→ TASK ITEM
Please output exactly the part of the records below that opens with the line containing "row 9, k_a)." and closes with the line containing "- Old col(74), (75), (76), (77)", both lines included, and nothing else.

======

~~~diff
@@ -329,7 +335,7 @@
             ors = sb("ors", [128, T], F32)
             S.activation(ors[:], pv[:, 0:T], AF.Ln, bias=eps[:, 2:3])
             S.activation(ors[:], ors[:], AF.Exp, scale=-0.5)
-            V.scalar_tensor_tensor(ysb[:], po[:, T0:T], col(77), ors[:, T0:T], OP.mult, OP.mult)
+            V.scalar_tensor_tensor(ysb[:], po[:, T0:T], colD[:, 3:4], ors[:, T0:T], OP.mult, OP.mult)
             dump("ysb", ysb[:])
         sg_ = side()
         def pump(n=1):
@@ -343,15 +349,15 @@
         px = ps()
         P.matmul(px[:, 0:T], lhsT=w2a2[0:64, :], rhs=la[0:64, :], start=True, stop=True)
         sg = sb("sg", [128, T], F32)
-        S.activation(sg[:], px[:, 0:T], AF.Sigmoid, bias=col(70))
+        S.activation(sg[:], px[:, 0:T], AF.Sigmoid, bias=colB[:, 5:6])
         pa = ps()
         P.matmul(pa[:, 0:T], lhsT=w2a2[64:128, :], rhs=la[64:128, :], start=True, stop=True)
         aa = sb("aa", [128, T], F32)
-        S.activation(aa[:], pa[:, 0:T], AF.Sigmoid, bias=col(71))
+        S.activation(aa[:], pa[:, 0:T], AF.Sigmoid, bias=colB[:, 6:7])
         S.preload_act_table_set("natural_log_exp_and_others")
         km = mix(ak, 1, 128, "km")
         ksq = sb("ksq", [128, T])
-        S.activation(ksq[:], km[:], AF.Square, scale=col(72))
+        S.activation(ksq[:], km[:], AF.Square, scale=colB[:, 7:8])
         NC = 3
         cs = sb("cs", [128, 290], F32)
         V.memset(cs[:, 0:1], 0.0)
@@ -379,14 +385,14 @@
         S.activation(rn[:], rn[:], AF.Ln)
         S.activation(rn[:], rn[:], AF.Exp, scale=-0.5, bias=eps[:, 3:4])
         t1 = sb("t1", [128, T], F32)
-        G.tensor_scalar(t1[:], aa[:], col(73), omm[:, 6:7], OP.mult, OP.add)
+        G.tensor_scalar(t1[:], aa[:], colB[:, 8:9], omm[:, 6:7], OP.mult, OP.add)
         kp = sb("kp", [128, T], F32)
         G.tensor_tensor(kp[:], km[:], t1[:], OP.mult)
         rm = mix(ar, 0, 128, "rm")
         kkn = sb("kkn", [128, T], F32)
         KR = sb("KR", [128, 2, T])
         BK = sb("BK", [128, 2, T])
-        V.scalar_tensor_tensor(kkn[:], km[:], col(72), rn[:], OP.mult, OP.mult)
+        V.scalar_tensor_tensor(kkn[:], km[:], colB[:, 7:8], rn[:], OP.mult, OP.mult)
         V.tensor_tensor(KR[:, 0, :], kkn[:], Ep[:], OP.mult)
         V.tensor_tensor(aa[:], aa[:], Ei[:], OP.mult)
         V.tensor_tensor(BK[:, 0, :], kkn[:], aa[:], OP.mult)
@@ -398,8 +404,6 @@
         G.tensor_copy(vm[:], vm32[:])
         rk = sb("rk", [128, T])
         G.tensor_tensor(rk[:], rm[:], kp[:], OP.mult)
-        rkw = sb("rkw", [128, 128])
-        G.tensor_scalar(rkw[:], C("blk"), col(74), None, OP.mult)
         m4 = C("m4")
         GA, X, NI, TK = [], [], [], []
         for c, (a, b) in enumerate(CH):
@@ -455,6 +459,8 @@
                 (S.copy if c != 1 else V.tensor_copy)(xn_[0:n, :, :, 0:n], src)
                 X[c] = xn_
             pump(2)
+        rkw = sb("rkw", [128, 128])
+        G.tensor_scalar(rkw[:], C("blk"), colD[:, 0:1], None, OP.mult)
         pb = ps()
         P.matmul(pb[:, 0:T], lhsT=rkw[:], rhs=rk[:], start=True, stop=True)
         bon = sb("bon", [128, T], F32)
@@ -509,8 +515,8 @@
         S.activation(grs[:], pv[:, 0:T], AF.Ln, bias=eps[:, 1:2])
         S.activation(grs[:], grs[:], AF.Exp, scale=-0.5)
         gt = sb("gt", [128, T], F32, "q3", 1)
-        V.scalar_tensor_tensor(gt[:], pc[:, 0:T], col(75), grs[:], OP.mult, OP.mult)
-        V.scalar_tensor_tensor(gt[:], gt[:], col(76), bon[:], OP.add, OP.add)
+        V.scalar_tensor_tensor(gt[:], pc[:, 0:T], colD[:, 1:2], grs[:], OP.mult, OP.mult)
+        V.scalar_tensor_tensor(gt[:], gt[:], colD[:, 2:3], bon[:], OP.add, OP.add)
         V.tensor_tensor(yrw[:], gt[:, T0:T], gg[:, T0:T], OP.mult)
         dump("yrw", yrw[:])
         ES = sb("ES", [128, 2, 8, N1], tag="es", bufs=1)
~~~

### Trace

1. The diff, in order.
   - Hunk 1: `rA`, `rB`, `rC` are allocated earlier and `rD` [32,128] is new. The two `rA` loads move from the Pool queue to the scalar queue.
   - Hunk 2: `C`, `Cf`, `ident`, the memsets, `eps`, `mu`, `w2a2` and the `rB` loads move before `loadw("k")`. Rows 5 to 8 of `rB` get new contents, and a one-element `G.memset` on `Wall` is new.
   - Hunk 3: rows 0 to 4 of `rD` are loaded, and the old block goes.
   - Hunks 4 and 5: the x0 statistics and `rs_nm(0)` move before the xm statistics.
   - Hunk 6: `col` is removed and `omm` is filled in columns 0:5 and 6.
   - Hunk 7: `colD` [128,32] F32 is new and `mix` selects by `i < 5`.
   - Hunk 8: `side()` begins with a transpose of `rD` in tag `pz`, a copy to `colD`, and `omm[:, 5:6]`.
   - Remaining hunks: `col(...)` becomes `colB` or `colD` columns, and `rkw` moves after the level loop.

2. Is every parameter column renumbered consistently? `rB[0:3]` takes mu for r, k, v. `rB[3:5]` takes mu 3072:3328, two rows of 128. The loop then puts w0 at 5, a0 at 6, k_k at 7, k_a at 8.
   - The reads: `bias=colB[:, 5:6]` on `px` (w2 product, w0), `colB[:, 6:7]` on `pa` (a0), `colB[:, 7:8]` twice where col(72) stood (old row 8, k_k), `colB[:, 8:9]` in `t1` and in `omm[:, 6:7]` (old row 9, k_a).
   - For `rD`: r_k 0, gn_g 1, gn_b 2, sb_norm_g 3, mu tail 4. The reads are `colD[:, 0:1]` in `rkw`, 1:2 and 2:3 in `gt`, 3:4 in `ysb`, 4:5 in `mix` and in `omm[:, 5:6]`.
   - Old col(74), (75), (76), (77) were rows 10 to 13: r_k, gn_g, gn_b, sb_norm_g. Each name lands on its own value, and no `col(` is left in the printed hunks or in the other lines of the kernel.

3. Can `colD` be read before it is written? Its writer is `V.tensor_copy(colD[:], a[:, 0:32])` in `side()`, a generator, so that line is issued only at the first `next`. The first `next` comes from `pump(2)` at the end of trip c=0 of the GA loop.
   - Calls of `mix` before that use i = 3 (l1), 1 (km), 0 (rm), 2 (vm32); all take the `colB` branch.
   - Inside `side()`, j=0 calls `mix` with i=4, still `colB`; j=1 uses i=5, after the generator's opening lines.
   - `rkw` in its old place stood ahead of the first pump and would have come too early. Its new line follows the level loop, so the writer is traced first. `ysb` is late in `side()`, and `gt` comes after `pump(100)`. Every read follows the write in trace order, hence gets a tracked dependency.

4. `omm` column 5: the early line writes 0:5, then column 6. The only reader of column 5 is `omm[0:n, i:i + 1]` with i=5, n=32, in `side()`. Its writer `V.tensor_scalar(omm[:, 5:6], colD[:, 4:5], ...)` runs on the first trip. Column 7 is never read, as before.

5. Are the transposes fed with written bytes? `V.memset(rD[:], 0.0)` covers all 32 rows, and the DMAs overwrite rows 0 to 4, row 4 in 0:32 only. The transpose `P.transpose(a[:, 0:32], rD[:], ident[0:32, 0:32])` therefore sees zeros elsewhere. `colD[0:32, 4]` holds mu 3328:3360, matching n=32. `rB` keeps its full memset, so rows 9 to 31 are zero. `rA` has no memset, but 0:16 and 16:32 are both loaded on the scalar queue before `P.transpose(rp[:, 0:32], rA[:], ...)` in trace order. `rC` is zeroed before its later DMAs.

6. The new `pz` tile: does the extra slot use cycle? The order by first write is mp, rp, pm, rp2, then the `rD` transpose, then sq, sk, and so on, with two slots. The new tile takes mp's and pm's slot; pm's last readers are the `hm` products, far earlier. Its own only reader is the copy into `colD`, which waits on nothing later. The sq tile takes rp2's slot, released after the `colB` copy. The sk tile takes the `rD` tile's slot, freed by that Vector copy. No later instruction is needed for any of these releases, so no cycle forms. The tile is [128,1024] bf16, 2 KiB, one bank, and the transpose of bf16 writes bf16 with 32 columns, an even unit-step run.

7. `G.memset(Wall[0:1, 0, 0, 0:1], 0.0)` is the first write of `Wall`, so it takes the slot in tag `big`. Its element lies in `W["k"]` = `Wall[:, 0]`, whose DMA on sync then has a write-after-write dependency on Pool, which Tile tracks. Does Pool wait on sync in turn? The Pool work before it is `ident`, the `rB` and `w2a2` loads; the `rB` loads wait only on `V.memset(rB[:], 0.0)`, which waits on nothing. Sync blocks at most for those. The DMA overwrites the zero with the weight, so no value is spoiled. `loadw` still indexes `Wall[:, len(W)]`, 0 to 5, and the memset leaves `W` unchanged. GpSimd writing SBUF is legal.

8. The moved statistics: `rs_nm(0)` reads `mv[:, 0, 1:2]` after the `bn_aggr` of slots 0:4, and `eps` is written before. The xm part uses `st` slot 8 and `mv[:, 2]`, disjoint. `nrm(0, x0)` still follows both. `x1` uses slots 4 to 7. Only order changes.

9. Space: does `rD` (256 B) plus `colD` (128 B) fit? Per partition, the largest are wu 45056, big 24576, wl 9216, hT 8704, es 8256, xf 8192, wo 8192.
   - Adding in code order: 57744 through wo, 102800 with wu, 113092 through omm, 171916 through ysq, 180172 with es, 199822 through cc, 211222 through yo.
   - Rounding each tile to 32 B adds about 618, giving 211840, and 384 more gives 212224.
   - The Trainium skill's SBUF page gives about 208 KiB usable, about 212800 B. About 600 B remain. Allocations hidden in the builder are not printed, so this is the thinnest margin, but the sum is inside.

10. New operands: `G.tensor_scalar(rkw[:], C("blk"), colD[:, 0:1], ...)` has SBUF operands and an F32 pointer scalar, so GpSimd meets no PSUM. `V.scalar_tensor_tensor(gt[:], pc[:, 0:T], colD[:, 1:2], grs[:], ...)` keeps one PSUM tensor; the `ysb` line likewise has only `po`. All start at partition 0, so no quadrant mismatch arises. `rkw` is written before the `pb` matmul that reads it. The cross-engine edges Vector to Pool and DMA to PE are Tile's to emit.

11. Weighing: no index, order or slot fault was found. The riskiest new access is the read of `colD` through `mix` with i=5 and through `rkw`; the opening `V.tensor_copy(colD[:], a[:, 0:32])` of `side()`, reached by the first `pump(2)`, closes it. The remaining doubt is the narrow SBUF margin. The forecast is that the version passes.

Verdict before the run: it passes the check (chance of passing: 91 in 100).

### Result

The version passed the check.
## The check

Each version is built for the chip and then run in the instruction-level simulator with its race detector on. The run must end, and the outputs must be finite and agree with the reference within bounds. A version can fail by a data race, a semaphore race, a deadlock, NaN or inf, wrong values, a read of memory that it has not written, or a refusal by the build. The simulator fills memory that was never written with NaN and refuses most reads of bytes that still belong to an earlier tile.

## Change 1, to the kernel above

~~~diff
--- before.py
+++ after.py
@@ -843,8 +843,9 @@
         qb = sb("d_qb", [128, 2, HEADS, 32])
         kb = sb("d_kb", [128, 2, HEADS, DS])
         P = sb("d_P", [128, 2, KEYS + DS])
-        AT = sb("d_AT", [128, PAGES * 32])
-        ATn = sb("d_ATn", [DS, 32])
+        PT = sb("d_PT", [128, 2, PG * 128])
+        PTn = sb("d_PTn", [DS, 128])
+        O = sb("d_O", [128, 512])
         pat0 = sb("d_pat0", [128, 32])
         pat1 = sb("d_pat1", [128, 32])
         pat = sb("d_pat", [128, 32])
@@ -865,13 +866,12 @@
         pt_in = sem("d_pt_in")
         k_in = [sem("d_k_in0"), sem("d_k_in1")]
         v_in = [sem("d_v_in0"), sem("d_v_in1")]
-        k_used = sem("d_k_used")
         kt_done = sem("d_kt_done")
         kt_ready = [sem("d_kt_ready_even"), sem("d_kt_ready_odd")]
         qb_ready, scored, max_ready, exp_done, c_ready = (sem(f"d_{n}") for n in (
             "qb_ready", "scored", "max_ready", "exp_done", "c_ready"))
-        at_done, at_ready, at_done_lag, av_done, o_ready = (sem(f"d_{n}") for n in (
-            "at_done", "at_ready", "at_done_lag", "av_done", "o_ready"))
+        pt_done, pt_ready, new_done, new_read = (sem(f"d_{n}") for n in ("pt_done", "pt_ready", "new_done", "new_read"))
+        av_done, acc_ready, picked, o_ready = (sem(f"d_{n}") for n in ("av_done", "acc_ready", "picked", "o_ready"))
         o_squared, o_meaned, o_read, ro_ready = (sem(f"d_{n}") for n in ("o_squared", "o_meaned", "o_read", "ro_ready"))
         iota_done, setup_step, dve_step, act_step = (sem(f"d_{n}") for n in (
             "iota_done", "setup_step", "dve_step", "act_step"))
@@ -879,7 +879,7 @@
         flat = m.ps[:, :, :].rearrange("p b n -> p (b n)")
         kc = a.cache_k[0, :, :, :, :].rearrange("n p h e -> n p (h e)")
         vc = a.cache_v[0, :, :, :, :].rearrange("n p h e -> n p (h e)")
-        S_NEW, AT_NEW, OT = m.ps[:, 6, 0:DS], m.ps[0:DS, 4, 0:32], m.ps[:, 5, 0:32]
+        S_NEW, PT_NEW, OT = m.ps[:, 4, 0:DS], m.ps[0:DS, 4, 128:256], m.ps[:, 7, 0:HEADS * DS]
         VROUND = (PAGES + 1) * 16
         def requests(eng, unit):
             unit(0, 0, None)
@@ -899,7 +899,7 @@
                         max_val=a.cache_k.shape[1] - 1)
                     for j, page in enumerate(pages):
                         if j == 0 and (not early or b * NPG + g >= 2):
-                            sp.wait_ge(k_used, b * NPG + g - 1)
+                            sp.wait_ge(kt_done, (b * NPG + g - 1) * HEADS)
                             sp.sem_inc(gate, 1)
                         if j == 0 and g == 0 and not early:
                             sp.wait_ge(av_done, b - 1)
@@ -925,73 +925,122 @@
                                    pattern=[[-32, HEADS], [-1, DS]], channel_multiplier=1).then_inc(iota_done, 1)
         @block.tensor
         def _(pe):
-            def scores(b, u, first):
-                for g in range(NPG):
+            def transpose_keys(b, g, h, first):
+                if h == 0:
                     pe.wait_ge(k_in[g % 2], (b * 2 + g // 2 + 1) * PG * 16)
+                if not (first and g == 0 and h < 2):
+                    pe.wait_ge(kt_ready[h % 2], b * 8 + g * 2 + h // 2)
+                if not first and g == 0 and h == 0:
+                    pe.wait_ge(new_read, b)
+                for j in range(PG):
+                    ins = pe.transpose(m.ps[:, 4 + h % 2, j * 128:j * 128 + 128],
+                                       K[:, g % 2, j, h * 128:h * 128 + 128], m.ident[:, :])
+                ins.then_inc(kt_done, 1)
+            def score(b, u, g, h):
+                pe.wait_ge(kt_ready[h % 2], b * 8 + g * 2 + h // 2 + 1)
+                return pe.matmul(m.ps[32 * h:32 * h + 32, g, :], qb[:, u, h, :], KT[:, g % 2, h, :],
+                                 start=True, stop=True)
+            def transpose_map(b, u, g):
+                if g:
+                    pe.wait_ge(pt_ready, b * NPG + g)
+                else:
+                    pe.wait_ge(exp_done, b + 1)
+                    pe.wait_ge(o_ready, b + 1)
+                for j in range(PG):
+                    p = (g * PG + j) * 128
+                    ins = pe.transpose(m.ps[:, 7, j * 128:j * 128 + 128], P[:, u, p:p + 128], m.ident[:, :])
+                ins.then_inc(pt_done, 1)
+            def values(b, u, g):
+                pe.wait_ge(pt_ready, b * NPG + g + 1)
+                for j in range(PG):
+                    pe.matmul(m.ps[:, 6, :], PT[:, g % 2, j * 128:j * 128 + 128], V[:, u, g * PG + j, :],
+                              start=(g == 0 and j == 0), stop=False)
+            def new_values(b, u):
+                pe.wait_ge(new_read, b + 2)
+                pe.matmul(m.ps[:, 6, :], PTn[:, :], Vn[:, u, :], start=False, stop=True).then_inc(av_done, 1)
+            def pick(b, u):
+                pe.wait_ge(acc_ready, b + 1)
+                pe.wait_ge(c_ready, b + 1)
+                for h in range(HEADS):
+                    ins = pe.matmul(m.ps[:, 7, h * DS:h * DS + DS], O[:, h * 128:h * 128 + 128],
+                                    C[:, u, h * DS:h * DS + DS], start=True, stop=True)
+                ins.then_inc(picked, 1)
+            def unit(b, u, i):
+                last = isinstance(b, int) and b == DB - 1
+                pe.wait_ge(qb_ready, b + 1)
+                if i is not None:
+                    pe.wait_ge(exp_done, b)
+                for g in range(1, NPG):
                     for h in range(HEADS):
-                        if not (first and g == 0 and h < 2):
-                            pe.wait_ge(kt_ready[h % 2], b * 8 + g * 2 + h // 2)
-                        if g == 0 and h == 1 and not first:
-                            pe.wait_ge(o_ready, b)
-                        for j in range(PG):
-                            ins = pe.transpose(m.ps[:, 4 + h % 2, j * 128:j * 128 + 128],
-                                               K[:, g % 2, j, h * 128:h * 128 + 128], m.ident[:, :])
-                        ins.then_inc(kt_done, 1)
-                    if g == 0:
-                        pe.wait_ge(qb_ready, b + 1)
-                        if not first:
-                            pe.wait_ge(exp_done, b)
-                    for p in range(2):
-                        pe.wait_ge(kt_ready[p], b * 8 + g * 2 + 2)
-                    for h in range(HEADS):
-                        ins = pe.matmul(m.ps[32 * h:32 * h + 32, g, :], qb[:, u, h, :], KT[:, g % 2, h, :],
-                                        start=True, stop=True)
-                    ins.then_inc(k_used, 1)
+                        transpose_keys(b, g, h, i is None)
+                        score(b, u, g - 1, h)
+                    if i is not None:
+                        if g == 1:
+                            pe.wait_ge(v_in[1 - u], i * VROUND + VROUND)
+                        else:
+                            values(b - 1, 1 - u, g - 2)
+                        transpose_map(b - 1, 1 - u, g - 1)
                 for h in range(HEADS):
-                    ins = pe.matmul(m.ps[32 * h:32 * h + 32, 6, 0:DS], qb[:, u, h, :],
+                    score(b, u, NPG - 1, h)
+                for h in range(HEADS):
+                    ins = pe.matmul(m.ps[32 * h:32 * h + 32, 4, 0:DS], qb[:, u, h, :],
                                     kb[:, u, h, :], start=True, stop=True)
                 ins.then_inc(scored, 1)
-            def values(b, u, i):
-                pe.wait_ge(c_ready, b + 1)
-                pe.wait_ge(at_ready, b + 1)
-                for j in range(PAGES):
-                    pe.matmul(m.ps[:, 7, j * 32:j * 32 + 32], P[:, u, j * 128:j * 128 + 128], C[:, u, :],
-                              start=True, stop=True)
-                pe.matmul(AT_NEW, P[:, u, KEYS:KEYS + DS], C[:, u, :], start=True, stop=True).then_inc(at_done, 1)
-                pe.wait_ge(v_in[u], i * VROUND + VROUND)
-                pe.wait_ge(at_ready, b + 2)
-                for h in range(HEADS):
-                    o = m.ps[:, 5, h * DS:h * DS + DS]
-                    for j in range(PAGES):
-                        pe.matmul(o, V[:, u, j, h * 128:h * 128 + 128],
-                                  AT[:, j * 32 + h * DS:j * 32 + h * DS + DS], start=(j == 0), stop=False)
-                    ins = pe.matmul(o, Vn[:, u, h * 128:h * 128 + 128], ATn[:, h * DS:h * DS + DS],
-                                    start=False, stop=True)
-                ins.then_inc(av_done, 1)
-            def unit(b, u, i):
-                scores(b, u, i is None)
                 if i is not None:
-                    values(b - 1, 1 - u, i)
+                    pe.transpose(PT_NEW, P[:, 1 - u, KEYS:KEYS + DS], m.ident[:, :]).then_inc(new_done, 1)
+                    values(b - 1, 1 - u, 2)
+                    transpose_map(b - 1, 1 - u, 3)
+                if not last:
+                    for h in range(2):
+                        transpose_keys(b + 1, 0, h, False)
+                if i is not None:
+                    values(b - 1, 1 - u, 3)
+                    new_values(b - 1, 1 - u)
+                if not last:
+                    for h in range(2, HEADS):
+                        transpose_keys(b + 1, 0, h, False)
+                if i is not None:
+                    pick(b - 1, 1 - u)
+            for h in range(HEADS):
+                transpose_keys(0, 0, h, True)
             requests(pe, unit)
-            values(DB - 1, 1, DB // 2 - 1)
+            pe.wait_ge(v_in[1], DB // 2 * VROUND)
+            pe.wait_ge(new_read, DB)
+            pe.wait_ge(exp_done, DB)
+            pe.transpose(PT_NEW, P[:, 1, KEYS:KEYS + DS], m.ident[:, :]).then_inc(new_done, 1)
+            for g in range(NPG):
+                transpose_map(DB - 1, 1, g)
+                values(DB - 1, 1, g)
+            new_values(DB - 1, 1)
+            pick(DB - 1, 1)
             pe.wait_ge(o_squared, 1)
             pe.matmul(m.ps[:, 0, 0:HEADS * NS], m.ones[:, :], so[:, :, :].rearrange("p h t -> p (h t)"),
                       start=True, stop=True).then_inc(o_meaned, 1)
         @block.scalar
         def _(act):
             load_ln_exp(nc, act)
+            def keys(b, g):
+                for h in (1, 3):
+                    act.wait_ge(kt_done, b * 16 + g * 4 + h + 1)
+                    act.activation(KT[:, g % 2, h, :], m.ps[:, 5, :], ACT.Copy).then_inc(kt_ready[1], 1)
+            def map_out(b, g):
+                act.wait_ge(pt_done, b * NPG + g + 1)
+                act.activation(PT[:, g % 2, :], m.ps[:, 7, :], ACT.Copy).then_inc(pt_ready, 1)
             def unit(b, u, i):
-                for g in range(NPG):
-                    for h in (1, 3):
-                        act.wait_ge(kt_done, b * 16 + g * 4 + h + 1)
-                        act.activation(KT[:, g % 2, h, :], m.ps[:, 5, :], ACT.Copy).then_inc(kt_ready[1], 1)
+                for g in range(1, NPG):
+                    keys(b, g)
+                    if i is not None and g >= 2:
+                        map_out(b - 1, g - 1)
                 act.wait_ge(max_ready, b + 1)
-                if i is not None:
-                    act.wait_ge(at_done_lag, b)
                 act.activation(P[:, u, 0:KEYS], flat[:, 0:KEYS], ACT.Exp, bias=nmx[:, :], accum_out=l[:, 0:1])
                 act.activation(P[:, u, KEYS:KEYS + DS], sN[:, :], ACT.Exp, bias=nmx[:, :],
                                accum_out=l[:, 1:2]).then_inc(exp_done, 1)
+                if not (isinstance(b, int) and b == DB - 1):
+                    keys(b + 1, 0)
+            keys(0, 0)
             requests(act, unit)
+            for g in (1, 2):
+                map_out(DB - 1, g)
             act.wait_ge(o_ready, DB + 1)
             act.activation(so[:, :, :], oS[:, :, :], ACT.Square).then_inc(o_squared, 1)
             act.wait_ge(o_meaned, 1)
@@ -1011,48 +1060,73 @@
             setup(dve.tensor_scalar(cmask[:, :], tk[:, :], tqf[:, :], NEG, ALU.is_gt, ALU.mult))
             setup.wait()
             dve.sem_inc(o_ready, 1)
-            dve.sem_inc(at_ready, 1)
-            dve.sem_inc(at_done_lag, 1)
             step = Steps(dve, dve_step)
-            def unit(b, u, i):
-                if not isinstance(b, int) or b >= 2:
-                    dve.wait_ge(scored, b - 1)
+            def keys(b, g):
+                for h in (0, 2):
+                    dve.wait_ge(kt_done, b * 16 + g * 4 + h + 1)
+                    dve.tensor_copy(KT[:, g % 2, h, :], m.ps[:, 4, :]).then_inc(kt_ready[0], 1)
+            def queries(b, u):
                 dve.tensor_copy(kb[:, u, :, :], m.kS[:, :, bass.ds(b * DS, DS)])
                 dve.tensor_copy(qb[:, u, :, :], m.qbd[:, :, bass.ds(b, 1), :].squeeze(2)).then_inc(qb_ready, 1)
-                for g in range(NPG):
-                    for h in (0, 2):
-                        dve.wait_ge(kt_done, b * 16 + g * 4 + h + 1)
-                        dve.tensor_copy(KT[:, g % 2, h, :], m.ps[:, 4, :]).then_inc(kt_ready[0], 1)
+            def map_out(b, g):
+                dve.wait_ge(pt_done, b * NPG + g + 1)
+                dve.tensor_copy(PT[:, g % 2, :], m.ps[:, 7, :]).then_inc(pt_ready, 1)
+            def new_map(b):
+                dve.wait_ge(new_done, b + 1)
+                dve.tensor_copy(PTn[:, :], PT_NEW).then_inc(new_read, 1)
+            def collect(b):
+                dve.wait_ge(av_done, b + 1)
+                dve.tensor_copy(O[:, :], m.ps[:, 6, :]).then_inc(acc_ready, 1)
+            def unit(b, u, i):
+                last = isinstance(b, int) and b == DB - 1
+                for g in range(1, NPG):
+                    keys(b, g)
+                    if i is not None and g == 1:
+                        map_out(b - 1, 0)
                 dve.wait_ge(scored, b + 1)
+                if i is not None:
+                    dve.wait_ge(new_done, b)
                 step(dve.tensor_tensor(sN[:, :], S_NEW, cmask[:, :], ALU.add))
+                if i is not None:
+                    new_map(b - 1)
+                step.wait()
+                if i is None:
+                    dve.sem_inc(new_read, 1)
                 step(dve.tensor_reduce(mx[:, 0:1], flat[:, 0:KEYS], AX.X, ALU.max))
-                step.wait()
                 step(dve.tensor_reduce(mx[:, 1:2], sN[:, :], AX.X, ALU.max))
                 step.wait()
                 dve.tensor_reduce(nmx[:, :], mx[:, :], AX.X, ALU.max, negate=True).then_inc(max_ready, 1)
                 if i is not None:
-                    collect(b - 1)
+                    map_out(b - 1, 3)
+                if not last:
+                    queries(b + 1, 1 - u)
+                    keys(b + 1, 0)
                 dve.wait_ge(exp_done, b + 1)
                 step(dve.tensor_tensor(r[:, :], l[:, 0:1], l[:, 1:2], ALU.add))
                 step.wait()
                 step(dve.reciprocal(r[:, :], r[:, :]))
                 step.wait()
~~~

======

→ RESULT
   - The reads: `bias=colB[:, 5:6]` on `px` (w2 product, w0), `colB[:, 6:7]` on `pa` (a0), `colB[:, 7:8]` twice where col(72) stood (old row 8, k_k), `colB[:, 8:9]` in `t1` and in `omm[:, 6:7]` (old row 9, k_a).
   - For `rD`: r_k 0, gn_g 1, gn_b 2, sb_norm_g 3, mu tail 4. The reads are `colD[:, 0:1]` in `rkw`, 1:2 and 2:3 in `gt`, 3:4 in `ysb`, 4:5 in `mix` and in `omm[:, 5:6]`.
   - Old col(74), (75), (76), (77) were rows 10 to 13: r_k, gn_g, gn_b, sb_norm_g. Each name lands on its own value, and no `col(` is left in the printed hunks or in the other lines of the kernel.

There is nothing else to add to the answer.